* _INSTRUCTIONS TO FOLLOW_: From the records below, print exactly the lines starting at the one containing "The version failed with a data race." and ending at the one containing "PsumBankConflict: PSUM bank", ends included, and nothing else.

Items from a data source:
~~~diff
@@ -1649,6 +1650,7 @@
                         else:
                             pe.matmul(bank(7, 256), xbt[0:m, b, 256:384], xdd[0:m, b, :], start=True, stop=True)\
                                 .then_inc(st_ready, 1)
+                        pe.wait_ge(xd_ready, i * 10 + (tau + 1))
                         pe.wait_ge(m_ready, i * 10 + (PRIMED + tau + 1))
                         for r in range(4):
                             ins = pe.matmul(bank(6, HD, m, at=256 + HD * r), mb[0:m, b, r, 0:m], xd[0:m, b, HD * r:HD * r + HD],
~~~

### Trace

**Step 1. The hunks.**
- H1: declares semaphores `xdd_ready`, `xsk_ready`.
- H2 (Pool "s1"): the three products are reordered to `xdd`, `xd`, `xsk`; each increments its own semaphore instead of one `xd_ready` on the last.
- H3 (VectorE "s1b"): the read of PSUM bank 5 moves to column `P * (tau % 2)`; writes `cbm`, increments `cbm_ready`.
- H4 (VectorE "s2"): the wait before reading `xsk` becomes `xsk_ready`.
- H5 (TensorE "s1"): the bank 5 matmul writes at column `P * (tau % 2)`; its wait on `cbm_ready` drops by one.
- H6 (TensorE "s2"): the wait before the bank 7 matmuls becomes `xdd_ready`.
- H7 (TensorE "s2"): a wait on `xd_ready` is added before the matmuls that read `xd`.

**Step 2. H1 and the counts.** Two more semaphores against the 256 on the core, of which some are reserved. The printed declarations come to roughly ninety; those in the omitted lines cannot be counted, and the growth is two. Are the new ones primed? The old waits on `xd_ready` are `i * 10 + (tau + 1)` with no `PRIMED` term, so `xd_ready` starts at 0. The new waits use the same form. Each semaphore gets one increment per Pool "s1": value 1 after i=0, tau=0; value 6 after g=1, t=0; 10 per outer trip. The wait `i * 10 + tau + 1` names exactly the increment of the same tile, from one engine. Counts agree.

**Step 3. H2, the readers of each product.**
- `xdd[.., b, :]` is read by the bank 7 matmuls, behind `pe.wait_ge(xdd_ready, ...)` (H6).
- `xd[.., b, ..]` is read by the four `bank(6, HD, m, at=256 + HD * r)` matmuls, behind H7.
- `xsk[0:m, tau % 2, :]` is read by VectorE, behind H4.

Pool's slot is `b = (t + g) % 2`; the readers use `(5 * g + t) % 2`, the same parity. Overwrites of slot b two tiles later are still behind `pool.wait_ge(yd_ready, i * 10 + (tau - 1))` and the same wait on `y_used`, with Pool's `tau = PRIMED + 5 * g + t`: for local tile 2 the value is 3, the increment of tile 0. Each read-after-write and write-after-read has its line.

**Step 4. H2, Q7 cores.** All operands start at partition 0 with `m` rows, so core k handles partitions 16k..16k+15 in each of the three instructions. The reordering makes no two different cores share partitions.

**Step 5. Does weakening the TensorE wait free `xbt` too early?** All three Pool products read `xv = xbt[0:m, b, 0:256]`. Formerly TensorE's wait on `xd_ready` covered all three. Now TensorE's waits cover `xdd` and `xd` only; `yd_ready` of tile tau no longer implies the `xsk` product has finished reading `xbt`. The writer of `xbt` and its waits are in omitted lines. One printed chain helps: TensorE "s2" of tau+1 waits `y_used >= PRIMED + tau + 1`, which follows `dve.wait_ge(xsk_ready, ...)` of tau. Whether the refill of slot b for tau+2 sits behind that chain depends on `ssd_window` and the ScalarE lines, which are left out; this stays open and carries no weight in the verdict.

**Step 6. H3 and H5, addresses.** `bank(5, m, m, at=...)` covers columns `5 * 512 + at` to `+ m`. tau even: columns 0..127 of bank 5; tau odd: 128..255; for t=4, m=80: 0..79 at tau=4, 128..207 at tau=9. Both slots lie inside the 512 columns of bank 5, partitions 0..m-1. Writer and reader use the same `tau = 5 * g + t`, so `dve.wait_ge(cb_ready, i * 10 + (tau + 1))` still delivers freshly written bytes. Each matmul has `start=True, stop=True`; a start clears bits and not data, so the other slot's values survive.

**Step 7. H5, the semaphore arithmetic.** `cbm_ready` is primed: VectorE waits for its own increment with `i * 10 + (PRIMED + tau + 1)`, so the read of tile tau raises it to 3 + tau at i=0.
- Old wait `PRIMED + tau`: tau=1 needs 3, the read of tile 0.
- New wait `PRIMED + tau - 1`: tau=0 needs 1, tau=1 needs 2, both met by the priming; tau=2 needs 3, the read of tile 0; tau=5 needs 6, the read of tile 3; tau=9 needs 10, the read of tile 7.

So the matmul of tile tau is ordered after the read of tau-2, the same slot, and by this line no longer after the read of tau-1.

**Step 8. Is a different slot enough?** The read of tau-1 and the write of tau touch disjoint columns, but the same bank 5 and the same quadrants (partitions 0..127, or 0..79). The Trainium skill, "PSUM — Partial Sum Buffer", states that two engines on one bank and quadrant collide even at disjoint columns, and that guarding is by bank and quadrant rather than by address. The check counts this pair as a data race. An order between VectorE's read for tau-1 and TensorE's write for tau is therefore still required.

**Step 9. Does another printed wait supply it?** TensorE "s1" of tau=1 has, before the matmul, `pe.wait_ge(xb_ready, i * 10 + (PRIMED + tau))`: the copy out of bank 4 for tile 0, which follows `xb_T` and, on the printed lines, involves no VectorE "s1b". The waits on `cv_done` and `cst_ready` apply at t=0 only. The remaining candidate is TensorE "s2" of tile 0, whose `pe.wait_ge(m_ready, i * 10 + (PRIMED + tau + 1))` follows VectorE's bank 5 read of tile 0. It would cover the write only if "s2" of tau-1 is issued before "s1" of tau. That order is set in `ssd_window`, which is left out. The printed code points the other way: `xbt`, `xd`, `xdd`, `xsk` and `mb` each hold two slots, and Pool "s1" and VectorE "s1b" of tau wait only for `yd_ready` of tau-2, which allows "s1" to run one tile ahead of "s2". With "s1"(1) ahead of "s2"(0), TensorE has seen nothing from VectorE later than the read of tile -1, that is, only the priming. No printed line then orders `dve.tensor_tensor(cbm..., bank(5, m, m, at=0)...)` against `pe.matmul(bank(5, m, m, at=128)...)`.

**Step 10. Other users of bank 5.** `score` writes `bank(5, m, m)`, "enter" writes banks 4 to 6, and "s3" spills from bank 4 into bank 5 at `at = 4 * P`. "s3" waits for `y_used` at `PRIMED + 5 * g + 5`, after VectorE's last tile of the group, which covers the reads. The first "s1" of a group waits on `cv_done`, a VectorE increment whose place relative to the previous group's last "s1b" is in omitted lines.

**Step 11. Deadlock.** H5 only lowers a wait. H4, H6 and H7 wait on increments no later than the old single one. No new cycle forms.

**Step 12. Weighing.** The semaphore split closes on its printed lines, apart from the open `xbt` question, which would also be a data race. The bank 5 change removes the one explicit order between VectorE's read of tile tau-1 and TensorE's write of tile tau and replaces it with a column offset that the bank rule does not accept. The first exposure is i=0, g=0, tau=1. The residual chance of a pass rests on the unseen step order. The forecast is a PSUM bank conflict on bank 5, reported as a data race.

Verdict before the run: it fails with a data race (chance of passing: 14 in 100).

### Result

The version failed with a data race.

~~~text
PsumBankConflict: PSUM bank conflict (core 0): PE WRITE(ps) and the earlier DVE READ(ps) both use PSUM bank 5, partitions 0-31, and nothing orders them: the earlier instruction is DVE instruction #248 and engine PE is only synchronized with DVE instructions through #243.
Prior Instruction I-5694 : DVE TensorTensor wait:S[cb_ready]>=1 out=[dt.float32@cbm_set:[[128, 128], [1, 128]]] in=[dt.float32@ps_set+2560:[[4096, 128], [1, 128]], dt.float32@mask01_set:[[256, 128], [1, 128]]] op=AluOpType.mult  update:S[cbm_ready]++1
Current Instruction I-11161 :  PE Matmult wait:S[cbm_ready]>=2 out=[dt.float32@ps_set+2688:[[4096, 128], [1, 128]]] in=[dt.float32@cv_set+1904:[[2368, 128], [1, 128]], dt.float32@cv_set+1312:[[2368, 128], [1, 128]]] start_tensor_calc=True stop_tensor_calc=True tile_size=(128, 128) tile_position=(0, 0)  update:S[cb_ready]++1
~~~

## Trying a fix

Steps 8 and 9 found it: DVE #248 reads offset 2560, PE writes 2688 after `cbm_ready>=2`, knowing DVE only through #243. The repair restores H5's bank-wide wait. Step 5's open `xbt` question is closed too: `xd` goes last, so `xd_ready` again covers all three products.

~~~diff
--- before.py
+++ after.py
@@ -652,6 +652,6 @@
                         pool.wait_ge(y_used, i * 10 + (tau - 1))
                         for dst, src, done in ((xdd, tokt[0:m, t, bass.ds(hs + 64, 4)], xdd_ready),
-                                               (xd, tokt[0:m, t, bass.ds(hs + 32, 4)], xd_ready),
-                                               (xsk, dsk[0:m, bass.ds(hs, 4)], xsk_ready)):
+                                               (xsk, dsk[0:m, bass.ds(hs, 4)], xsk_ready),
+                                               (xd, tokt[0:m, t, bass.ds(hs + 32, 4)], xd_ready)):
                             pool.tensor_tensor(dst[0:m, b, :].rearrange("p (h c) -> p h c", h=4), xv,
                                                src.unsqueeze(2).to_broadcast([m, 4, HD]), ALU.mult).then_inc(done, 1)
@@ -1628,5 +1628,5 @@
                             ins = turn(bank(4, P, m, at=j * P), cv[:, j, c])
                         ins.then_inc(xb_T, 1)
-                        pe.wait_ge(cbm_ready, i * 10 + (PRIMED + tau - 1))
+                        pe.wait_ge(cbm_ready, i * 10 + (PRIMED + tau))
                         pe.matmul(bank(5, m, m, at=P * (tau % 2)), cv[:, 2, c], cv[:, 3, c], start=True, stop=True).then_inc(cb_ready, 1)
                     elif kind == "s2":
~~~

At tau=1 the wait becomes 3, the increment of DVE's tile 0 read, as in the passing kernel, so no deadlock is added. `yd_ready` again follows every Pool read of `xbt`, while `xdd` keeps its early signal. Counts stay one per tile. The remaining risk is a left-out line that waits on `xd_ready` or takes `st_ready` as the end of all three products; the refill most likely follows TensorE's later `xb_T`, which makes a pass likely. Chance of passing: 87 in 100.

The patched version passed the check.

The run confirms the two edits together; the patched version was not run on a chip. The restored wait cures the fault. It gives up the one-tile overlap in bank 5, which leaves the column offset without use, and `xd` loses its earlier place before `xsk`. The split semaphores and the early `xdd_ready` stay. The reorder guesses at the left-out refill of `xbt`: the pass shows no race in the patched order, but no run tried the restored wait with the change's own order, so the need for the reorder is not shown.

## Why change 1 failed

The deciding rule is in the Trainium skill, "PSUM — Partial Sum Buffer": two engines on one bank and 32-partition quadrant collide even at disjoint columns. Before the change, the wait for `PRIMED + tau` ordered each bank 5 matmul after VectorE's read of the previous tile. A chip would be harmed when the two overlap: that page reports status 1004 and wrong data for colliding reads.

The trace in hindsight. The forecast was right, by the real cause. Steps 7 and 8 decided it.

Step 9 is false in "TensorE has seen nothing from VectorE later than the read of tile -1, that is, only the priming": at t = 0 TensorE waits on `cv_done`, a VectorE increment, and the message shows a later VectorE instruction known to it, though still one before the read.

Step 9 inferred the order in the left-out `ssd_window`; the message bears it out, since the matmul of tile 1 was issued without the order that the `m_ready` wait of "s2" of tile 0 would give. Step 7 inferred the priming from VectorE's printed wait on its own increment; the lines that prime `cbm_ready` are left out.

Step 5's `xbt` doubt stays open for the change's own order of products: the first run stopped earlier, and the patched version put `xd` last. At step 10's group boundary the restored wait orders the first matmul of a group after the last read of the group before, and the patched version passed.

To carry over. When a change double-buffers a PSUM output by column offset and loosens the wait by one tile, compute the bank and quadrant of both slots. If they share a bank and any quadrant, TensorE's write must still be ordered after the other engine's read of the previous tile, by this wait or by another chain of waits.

* _ANSWER BOX_:
The version failed with a data race.

~~~text
PsumBankConflict: PSUM bank conflict (core 0): PE WRITE(ps) and the earlier DVE READ(ps) both use PSUM bank 5, partitions 0-31, and nothing orders them: the earlier instruction is DVE instruction #248 and engine PE is only synchronized with DVE instructions through #243.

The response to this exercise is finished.